**WORK TO BE COMPLETED:**
All of the entries below are to be repeated word for word.

**SUPPLIED DATA:**
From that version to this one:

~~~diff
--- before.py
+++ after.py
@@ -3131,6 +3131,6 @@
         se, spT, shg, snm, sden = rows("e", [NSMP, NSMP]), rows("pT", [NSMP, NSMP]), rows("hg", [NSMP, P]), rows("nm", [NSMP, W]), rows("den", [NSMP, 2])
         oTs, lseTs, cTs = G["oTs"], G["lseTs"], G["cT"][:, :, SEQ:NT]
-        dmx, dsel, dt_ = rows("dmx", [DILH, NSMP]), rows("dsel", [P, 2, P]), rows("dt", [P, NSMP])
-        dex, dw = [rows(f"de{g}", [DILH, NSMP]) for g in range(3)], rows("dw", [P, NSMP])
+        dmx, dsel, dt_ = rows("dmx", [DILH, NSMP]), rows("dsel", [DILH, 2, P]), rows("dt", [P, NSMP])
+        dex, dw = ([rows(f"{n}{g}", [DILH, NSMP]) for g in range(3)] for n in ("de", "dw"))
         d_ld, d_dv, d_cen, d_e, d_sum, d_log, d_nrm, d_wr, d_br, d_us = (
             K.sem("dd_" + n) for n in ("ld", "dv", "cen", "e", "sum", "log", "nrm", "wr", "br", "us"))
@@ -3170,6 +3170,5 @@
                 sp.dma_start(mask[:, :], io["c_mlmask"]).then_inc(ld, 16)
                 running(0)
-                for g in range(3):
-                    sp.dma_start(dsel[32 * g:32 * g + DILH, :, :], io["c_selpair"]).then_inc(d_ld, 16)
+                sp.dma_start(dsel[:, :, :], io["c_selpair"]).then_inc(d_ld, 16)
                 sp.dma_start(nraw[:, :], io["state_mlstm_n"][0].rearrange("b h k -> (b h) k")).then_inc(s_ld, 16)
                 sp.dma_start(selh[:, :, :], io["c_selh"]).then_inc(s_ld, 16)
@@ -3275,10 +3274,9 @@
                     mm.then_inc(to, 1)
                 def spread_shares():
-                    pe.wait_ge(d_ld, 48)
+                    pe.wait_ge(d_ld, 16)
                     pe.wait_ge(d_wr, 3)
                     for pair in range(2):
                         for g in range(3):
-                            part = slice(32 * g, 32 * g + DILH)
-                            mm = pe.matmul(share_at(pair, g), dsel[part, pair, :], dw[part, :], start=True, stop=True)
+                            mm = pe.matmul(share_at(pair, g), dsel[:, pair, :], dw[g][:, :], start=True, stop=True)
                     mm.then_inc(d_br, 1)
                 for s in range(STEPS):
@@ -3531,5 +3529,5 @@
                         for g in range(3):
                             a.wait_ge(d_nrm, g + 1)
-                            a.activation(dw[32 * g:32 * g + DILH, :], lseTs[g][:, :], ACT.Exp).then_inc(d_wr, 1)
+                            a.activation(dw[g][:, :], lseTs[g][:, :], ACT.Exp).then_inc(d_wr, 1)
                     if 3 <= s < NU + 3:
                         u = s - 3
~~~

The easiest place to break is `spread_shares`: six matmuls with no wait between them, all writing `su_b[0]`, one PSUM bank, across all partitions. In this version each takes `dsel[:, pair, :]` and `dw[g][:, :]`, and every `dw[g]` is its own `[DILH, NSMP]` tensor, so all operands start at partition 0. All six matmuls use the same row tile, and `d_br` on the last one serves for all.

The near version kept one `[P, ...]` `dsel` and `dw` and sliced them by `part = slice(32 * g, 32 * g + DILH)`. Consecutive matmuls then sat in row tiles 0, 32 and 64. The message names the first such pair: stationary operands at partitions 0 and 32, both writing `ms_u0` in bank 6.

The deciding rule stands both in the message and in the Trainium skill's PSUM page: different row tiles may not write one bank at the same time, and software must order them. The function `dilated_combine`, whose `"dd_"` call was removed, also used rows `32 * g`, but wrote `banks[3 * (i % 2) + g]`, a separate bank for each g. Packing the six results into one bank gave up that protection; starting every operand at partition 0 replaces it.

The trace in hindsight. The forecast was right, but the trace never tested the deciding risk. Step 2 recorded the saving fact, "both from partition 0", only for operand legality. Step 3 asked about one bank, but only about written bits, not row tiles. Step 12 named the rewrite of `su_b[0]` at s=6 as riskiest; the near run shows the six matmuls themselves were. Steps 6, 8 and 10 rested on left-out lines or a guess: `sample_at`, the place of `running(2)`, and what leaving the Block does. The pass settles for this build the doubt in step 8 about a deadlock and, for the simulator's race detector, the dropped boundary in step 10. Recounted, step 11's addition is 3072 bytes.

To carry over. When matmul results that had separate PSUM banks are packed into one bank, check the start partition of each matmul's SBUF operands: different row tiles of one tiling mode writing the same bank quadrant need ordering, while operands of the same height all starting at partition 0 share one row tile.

**TASK RESULT:**
From that version to this one:

~~~diff
--- before.py
+++ after.py
@@ -3131,6 +3131,6 @@
         se, spT, shg, snm, sden = rows("e", [NSMP, NSMP]), rows("pT", [NSMP, NSMP]), rows("hg", [NSMP, P]), rows("nm", [NSMP, W]), rows("den", [NSMP, 2])
         oTs, lseTs, cTs = G["oTs"], G["lseTs"], G["cT"][:, :, SEQ:NT]
-        dmx, dsel, dt_ = rows("dmx", [DILH, NSMP]), rows("dsel", [P, 2, P]), rows("dt", [P, NSMP])
-        dex, dw = [rows(f"de{g}", [DILH, NSMP]) for g in range(3)], rows("dw", [P, NSMP])
+        dmx, dsel, dt_ = rows("dmx", [DILH, NSMP]), rows("dsel", [DILH, 2, P]), rows("dt", [P, NSMP])
+        dex, dw = ([rows(f"{n}{g}", [DILH, NSMP]) for g in range(3)] for n in ("de", "dw"))
         d_ld, d_dv, d_cen, d_e, d_sum, d_log, d_nrm, d_wr, d_br, d_us = (
             K.sem("dd_" + n) for n in ("ld", "dv", "cen", "e", "sum", "log", "nrm", "wr", "br", "us"))
@@ -3170,6 +3170,5 @@
                 sp.dma_start(mask[:, :], io["c_mlmask"]).then_inc(ld, 16)
                 running(0)
-                for g in range(3):
-                    sp.dma_start(dsel[32 * g:32 * g + DILH, :, :], io["c_selpair"]).then_inc(d_ld, 16)
+                sp.dma_start(dsel[:, :, :], io["c_selpair"]).then_inc(d_ld, 16)
                 sp.dma_start(nraw[:, :], io["state_mlstm_n"][0].rearrange("b h k -> (b h) k")).then_inc(s_ld, 16)
                 sp.dma_start(selh[:, :, :], io["c_selh"]).then_inc(s_ld, 16)
@@ -3275,10 +3274,9 @@
                     mm.then_inc(to, 1)
                 def spread_shares():
-                    pe.wait_ge(d_ld, 48)
+                    pe.wait_ge(d_ld, 16)
                     pe.wait_ge(d_wr, 3)
                     for pair in range(2):
                         for g in range(3):
-                            part = slice(32 * g, 32 * g + DILH)
-                            mm = pe.matmul(share_at(pair, g), dsel[part, pair, :], dw[part, :], start=True, stop=True)
+                            mm = pe.matmul(share_at(pair, g), dsel[:, pair, :], dw[g][:, :], start=True, stop=True)
                     mm.then_inc(d_br, 1)
                 for s in range(STEPS):
@@ -3531,5 +3529,5 @@
                         for g in range(3):
                             a.wait_ge(d_nrm, g + 1)
-                            a.activation(dw[32 * g:32 * g + DILH, :], lseTs[g][:, :], ACT.Exp).then_inc(d_wr, 1)
+                            a.activation(dw[g][:, :], lseTs[g][:, :], ACT.Exp).then_inc(d_wr, 1)
                     if 3 <= s < NU + 3:
                         u = s - 3
~~~

The easiest place to break is `spread_shares`: six matmuls with no wait between them, all writing `su_b[0]`, one PSUM bank, across all partitions. In this version each takes `dsel[:, pair, :]` and `dw[g][:, :]`, and every `dw[g]` is its own `[DILH, NSMP]` tensor, so all operands start at partition 0. All six matmuls use the same row tile, and `d_br` on the last one serves for all.

The near version kept one `[P, ...]` `dsel` and `dw` and sliced them by `part = slice(32 * g, 32 * g + DILH)`. Consecutive matmuls then sat in row tiles 0, 32 and 64. The message names the first such pair: stationary operands at partitions 0 and 32, both writing `ms_u0` in bank 6.

The deciding rule stands both in the message and in the Trainium skill's PSUM page: different row tiles may not write one bank at the same time, and software must order them. The function `dilated_combine`, whose `"dd_"` call was removed, also used rows `32 * g`, but wrote `banks[3 * (i % 2) + g]`, a separate bank for each g. Packing the six results into one bank gave up that protection; starting every operand at partition 0 replaces it.

The trace in hindsight. The forecast was right, but the trace never tested the deciding risk. Step 2 recorded the saving fact, "both from partition 0", only for operand legality. Step 3 asked about one bank, but only about written bits, not row tiles. Step 12 named the rewrite of `su_b[0]` at s=6 as riskiest; the near run shows the six matmuls themselves were. Steps 6, 8 and 10 rested on left-out lines or a guess: `sample_at`, the place of `running(2)`, and what leaving the Block does. The pass settles for this build the doubt in step 8 about a deadlock and, for the simulator's race detector, the dropped boundary in step 10. Recounted, step 11's addition is 3072 bytes.

To carry over. When matmul results that had separate PSUM banks are packed into one bank, check the start partition of each matmul's SBUF operands: different row tiles of one tiling mode writing the same bank quadrant need ordering, while operands of the same height all starting at partition 0 share one row tile.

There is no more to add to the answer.